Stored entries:
────────────────────────────────────────
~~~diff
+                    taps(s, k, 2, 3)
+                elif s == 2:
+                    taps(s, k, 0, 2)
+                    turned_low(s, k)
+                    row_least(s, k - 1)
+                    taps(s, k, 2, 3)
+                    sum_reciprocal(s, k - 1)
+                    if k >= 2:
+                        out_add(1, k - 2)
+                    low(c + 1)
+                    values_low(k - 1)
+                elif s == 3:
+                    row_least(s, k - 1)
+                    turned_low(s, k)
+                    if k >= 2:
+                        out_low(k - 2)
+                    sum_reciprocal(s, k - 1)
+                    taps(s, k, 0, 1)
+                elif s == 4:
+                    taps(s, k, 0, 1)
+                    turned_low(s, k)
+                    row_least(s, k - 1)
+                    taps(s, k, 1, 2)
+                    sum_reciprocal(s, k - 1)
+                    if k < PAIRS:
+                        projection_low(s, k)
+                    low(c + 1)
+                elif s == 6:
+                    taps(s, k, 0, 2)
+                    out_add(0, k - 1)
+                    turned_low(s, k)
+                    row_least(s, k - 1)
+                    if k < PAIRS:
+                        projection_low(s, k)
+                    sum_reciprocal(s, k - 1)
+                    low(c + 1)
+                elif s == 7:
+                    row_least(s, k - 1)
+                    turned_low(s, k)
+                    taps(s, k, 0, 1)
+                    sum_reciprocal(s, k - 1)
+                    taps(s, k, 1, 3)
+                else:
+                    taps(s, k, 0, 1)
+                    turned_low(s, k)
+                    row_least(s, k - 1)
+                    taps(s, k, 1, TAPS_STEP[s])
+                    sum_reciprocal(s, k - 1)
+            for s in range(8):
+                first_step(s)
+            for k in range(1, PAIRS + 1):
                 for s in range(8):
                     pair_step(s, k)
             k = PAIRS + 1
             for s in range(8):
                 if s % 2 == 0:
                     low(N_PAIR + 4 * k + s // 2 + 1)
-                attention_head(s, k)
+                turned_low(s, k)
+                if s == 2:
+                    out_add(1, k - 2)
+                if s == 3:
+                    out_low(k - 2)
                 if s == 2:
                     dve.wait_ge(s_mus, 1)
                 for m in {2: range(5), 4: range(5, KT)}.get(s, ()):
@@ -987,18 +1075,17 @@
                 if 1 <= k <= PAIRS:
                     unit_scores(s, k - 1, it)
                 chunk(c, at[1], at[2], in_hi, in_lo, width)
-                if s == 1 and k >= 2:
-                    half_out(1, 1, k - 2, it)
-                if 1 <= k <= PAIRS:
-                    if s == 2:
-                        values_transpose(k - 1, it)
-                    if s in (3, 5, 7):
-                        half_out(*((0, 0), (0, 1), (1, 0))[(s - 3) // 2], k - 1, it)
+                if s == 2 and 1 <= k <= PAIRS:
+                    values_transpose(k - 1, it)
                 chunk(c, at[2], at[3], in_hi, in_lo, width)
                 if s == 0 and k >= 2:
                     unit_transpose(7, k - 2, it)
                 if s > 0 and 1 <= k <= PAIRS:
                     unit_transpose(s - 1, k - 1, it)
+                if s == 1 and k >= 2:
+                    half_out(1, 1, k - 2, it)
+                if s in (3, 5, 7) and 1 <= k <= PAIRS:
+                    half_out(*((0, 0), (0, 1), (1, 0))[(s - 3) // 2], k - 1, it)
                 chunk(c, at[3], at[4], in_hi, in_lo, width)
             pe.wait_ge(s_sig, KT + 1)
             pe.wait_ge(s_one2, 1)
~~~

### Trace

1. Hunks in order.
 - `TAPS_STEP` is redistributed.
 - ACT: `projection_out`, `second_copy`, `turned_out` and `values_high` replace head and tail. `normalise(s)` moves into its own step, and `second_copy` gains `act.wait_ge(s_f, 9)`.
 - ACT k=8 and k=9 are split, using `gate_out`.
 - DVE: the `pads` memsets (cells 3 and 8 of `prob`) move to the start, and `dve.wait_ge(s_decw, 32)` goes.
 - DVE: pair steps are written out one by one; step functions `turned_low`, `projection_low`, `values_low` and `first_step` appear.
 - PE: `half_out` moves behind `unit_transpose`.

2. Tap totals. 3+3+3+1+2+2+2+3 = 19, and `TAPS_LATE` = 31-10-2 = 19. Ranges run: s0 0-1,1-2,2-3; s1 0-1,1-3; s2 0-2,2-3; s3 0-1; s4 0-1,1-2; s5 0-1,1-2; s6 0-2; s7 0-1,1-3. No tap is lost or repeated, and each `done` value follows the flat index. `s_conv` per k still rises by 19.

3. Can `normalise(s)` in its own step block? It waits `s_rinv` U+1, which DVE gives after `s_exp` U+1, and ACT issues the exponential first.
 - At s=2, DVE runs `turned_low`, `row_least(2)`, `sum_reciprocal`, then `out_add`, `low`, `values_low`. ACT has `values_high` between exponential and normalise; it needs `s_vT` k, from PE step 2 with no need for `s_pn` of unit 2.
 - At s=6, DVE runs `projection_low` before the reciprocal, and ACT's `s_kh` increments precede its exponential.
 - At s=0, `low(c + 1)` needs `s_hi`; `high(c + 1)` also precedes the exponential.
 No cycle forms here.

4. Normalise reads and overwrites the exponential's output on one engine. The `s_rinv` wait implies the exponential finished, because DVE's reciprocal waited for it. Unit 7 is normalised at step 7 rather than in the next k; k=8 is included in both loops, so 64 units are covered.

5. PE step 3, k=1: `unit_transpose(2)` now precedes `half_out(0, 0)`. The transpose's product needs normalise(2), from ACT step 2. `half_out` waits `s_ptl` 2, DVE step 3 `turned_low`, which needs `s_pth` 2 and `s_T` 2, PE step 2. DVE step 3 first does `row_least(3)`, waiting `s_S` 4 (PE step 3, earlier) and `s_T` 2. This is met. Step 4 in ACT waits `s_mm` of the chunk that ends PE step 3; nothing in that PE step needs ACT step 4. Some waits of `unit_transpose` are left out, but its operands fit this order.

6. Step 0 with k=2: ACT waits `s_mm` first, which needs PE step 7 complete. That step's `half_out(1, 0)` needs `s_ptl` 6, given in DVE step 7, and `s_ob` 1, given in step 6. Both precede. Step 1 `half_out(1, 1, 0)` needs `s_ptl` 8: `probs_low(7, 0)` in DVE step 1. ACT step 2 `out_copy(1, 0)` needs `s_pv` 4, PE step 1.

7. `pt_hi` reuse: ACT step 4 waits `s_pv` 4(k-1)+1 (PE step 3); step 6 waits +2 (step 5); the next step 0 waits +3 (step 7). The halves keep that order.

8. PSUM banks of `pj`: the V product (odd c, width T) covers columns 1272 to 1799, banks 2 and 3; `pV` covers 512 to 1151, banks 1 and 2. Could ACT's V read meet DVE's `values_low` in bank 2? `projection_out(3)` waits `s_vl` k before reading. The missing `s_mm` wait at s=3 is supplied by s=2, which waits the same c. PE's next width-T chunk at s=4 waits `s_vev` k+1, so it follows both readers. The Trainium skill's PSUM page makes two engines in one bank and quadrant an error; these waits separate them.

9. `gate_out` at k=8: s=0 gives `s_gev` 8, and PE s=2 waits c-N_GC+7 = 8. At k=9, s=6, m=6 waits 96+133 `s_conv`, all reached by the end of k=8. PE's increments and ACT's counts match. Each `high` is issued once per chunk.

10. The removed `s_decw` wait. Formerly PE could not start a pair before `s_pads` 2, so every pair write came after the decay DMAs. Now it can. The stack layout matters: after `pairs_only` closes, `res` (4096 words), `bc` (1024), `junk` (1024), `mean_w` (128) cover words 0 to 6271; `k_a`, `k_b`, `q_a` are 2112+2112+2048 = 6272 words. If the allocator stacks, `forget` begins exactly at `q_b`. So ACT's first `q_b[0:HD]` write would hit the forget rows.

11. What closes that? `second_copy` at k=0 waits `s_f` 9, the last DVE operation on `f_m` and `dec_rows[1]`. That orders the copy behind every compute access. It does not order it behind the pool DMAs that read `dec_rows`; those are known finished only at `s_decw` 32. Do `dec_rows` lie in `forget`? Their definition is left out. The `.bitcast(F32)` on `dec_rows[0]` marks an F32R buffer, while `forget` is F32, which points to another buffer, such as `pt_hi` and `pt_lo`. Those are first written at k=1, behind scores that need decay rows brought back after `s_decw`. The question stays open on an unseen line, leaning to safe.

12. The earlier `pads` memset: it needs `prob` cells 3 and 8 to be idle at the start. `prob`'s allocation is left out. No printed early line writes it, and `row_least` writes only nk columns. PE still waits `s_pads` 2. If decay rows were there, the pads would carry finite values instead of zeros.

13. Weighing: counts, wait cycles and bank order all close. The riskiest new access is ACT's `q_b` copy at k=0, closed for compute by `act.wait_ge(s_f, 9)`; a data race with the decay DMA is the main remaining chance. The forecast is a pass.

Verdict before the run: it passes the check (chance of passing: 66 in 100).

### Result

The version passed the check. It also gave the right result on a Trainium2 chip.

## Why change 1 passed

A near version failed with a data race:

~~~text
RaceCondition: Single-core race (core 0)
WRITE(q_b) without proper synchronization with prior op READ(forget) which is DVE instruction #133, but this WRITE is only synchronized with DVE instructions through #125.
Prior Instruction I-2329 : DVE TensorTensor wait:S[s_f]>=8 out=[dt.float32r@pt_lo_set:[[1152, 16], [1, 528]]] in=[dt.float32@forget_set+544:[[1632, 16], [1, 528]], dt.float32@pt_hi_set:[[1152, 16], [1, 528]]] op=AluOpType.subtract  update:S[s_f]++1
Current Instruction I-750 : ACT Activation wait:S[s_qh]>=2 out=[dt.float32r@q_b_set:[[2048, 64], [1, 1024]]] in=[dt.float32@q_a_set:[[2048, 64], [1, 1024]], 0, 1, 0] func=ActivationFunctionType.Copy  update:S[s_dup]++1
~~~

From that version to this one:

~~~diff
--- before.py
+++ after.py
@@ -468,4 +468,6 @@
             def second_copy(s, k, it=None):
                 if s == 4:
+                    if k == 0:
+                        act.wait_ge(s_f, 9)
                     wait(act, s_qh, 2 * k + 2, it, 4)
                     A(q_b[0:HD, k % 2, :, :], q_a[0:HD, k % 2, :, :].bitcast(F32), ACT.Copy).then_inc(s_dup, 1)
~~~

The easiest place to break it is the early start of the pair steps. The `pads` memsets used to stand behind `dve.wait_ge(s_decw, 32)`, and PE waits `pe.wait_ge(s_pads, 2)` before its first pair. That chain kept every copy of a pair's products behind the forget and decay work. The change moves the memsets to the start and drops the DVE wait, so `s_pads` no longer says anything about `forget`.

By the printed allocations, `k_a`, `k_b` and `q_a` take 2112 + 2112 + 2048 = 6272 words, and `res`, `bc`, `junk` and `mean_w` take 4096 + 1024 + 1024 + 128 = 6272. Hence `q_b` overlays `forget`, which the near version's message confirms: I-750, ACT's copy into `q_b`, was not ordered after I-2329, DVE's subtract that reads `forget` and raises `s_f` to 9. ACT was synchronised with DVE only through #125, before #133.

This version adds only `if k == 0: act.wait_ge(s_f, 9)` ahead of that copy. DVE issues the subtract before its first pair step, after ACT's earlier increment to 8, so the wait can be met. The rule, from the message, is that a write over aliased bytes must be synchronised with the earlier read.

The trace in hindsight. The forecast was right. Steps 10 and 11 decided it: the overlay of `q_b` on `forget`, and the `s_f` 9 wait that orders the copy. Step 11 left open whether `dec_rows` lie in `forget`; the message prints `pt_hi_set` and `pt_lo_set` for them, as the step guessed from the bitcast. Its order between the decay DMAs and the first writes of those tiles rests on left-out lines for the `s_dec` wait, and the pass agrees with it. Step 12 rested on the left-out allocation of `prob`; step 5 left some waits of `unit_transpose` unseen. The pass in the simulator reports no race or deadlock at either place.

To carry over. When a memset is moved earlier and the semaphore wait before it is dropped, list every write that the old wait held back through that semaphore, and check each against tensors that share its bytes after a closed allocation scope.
────────────────────────────────────────
Problem to work on: Reproduce, word for word and in full, only the lines above that start at the line with "- At s=6, DVE" and run through the line with "No cycle forms here.", both ends included.

Finished task:
 - At s=6, DVE runs `projection_low` before the reciprocal, and ACT's `s_kh` increments precede its exponential.
 - At s=0, `low(c + 1)` needs `s_hi`; `high(c + 1)` also precedes the exponential.
 No cycle forms here.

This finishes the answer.